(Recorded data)
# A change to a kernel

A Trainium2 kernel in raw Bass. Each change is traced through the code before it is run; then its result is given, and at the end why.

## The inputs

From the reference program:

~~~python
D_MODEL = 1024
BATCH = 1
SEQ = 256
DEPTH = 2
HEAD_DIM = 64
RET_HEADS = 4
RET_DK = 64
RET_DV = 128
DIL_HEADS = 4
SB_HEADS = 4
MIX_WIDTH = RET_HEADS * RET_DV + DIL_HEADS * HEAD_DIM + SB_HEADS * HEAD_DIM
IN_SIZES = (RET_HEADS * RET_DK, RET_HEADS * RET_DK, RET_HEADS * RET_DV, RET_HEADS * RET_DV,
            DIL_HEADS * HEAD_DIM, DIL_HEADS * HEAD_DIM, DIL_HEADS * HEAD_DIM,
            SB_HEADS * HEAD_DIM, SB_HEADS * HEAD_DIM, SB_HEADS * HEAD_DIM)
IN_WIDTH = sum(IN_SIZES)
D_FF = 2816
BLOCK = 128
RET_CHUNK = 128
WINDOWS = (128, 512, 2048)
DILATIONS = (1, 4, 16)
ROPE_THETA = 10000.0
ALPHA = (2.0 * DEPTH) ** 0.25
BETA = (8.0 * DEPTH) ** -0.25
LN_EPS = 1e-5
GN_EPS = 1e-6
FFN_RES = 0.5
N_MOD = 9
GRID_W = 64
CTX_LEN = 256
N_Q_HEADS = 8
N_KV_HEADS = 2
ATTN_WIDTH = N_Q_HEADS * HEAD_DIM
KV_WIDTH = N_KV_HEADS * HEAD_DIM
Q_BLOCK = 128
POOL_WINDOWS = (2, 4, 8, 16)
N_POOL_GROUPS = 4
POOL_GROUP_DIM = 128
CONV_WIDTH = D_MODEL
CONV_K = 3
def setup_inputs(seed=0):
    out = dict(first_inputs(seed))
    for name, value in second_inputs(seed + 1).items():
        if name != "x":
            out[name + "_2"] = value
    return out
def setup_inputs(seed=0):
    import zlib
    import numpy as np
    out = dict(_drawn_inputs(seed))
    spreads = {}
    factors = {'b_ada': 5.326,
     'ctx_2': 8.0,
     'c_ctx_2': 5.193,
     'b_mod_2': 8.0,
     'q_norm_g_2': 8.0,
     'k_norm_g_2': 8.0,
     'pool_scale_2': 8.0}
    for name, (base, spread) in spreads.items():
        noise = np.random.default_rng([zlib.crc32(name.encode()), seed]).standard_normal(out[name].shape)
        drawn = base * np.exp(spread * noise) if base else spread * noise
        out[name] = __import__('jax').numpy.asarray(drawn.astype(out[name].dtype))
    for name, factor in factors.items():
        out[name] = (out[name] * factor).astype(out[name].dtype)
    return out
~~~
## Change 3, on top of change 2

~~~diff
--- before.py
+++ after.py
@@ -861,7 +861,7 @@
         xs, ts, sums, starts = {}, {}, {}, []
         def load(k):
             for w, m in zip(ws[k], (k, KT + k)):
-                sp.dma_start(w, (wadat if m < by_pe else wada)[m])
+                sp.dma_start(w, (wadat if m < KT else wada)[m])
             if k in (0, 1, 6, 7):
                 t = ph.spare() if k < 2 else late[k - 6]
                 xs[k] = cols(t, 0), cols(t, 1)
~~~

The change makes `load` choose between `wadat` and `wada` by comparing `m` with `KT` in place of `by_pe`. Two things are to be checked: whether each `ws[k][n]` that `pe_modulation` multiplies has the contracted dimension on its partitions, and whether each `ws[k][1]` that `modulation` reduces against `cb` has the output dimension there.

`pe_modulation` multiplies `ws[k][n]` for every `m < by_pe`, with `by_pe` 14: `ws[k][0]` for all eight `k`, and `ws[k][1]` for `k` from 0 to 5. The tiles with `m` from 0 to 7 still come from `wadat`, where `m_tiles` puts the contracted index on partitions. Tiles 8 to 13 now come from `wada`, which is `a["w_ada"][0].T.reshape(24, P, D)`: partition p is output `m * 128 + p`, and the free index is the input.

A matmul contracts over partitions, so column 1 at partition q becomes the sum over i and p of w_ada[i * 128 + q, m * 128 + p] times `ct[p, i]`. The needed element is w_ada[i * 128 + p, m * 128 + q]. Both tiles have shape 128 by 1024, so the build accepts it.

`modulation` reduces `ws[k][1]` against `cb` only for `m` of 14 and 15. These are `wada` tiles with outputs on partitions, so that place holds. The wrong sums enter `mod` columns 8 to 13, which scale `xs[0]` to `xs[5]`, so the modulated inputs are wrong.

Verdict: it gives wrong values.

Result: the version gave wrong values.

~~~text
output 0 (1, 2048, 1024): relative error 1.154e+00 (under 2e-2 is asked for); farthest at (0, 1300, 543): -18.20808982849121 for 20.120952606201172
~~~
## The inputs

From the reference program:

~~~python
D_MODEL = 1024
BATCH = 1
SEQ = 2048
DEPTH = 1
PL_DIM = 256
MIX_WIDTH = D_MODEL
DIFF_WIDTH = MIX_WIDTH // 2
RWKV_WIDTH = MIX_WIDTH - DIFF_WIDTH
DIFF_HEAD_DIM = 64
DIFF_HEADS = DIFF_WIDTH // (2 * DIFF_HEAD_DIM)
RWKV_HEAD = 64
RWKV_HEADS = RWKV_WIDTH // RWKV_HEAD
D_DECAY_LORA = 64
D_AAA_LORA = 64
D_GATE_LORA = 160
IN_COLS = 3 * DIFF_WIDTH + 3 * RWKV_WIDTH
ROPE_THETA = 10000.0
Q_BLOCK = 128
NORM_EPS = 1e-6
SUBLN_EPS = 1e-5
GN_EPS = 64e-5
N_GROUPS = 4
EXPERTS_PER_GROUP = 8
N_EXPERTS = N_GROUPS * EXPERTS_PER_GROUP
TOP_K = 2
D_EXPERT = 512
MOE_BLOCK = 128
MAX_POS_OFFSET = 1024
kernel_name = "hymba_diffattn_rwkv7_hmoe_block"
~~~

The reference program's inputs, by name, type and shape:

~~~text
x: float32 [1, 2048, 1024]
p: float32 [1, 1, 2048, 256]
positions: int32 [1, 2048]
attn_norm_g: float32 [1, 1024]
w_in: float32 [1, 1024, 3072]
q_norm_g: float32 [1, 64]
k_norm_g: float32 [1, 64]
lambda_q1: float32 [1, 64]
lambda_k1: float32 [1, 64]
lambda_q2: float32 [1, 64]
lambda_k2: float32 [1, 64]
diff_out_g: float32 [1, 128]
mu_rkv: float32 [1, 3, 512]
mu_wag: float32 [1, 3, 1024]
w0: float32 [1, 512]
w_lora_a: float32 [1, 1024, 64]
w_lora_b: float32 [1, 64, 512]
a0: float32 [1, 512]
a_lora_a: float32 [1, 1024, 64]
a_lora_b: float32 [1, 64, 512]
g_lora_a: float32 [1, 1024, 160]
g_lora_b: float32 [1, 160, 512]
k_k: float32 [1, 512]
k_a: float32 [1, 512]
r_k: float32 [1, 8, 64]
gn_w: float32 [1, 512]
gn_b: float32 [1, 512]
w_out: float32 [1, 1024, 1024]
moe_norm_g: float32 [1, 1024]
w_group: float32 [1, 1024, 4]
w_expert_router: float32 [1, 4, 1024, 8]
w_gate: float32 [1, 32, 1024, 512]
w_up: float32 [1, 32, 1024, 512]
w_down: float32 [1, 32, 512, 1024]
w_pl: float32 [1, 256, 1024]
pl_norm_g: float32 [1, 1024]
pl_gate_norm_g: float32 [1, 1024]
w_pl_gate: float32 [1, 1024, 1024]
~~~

Work instructions: Please give all of the entries again, exactly as written.

Task answer:
# A change to a kernel

A Trainium2 kernel in raw Bass. Each change is traced through the code before it is run; then its result is given, and at the end why.

## The inputs

From the reference program:

~~~python
D_MODEL = 1024
BATCH = 1
SEQ = 256
DEPTH = 2
HEAD_DIM = 64
RET_HEADS = 4
RET_DK = 64
RET_DV = 128
DIL_HEADS = 4
SB_HEADS = 4
MIX_WIDTH = RET_HEADS * RET_DV + DIL_HEADS * HEAD_DIM + SB_HEADS * HEAD_DIM
IN_SIZES = (RET_HEADS * RET_DK, RET_HEADS * RET_DK, RET_HEADS * RET_DV, RET_HEADS * RET_DV,
            DIL_HEADS * HEAD_DIM, DIL_HEADS * HEAD_DIM, DIL_HEADS * HEAD_DIM,
            SB_HEADS * HEAD_DIM, SB_HEADS * HEAD_DIM, SB_HEADS * HEAD_DIM)
IN_WIDTH = sum(IN_SIZES)
D_FF = 2816
BLOCK = 128
RET_CHUNK = 128
WINDOWS = (128, 512, 2048)
DILATIONS = (1, 4, 16)
ROPE_THETA = 10000.0
ALPHA = (2.0 * DEPTH) ** 0.25
BETA = (8.0 * DEPTH) ** -0.25
LN_EPS = 1e-5
GN_EPS = 1e-6
FFN_RES = 0.5
N_MOD = 9
GRID_W = 64
CTX_LEN = 256
N_Q_HEADS = 8
N_KV_HEADS = 2
ATTN_WIDTH = N_Q_HEADS * HEAD_DIM
KV_WIDTH = N_KV_HEADS * HEAD_DIM
Q_BLOCK = 128
POOL_WINDOWS = (2, 4, 8, 16)
N_POOL_GROUPS = 4
POOL_GROUP_DIM = 128
CONV_WIDTH = D_MODEL
CONV_K = 3
def setup_inputs(seed=0):
    out = dict(first_inputs(seed))
    for name, value in second_inputs(seed + 1).items():
        if name != "x":
            out[name + "_2"] = value
    return out
def setup_inputs(seed=0):
    import zlib
    import numpy as np
    out = dict(_drawn_inputs(seed))
    spreads = {}
    factors = {'b_ada': 5.326,
     'ctx_2': 8.0,
     'c_ctx_2': 5.193,
     'b_mod_2': 8.0,
     'q_norm_g_2': 8.0,
     'k_norm_g_2': 8.0,
     'pool_scale_2': 8.0}
    for name, (base, spread) in spreads.items():
        noise = np.random.default_rng([zlib.crc32(name.encode()), seed]).standard_normal(out[name].shape)
        drawn = base * np.exp(spread * noise) if base else spread * noise
        out[name] = __import__('jax').numpy.asarray(drawn.astype(out[name].dtype))
    for name, factor in factors.items():
        out[name] = (out[name] * factor).astype(out[name].dtype)
    return out
~~~
## Change 3, on top of change 2

~~~diff
--- before.py
+++ after.py
@@ -861,7 +861,7 @@
         xs, ts, sums, starts = {}, {}, {}, []
         def load(k):
             for w, m in zip(ws[k], (k, KT + k)):
-                sp.dma_start(w, (wadat if m < by_pe else wada)[m])
+                sp.dma_start(w, (wadat if m < KT else wada)[m])
             if k in (0, 1, 6, 7):
                 t = ph.spare() if k < 2 else late[k - 6]
                 xs[k] = cols(t, 0), cols(t, 1)
~~~

The change makes `load` choose between `wadat` and `wada` by comparing `m` with `KT` in place of `by_pe`. Two things are to be checked: whether each `ws[k][n]` that `pe_modulation` multiplies has the contracted dimension on its partitions, and whether each `ws[k][1]` that `modulation` reduces against `cb` has the output dimension there.

`pe_modulation` multiplies `ws[k][n]` for every `m < by_pe`, with `by_pe` 14: `ws[k][0]` for all eight `k`, and `ws[k][1]` for `k` from 0 to 5. The tiles with `m` from 0 to 7 still come from `wadat`, where `m_tiles` puts the contracted index on partitions. Tiles 8 to 13 now come from `wada`, which is `a["w_ada"][0].T.reshape(24, P, D)`: partition p is output `m * 128 + p`, and the free index is the input.

A matmul contracts over partitions, so column 1 at partition q becomes the sum over i and p of w_ada[i * 128 + q, m * 128 + p] times `ct[p, i]`. The needed element is w_ada[i * 128 + p, m * 128 + q]. Both tiles have shape 128 by 1024, so the build accepts it.

`modulation` reduces `ws[k][1]` against `cb` only for `m` of 14 and 15. These are `wada` tiles with outputs on partitions, so that place holds. The wrong sums enter `mod` columns 8 to 13, which scale `xs[0]` to `xs[5]`, so the modulated inputs are wrong.

Verdict: it gives wrong values.

Result: the version gave wrong values.

~~~text
output 0 (1, 2048, 1024): relative error 1.154e+00 (under 2e-2 is asked for); farthest at (0, 1300, 543): -18.20808982849121 for 20.120952606201172
~~~
## The inputs

From the reference program:

~~~python
D_MODEL = 1024
BATCH = 1
SEQ = 2048
DEPTH = 1
PL_DIM = 256
MIX_WIDTH = D_MODEL
DIFF_WIDTH = MIX_WIDTH // 2
RWKV_WIDTH = MIX_WIDTH - DIFF_WIDTH
DIFF_HEAD_DIM = 64
DIFF_HEADS = DIFF_WIDTH // (2 * DIFF_HEAD_DIM)
RWKV_HEAD = 64
RWKV_HEADS = RWKV_WIDTH // RWKV_HEAD
D_DECAY_LORA = 64
D_AAA_LORA = 64
D_GATE_LORA = 160
IN_COLS = 3 * DIFF_WIDTH + 3 * RWKV_WIDTH
ROPE_THETA = 10000.0
Q_BLOCK = 128
NORM_EPS = 1e-6
SUBLN_EPS = 1e-5
GN_EPS = 64e-5
N_GROUPS = 4
EXPERTS_PER_GROUP = 8
N_EXPERTS = N_GROUPS * EXPERTS_PER_GROUP
TOP_K = 2
D_EXPERT = 512
MOE_BLOCK = 128
MAX_POS_OFFSET = 1024
kernel_name = "hymba_diffattn_rwkv7_hmoe_block"
~~~

The reference program's inputs, by name, type and shape:

~~~text
x: float32 [1, 2048, 1024]
p: float32 [1, 1, 2048, 256]
positions: int32 [1, 2048]
attn_norm_g: float32 [1, 1024]
w_in: float32 [1, 1024, 3072]
q_norm_g: float32 [1, 64]
k_norm_g: float32 [1, 64]
lambda_q1: float32 [1, 64]
lambda_k1: float32 [1, 64]
lambda_q2: float32 [1, 64]
lambda_k2: float32 [1, 64]
diff_out_g: float32 [1, 128]
mu_rkv: float32 [1, 3, 512]
mu_wag: float32 [1, 3, 1024]
w0: float32 [1, 512]
w_lora_a: float32 [1, 1024, 64]
w_lora_b: float32 [1, 64, 512]
a0: float32 [1, 512]
a_lora_a: float32 [1, 1024, 64]
a_lora_b: float32 [1, 64, 512]
g_lora_a: float32 [1, 1024, 160]
g_lora_b: float32 [1, 160, 512]
k_k: float32 [1, 512]
k_a: float32 [1, 512]
r_k: float32 [1, 8, 64]
gn_w: float32 [1, 512]
gn_b: float32 [1, 512]
w_out: float32 [1, 1024, 1024]
moe_norm_g: float32 [1, 1024]
w_group: float32 [1, 1024, 4]
w_expert_router: float32 [1, 4, 1024, 8]
w_gate: float32 [1, 32, 1024, 512]
w_up: float32 [1, 32, 1024, 512]
w_down: float32 [1, 32, 512, 1024]
w_pl: float32 [1, 256, 1024]
pl_norm_g: float32 [1, 1024]
pl_gate_norm_g: float32 [1, 1024]
w_pl_gate: float32 [1, 1024, 1024]
~~~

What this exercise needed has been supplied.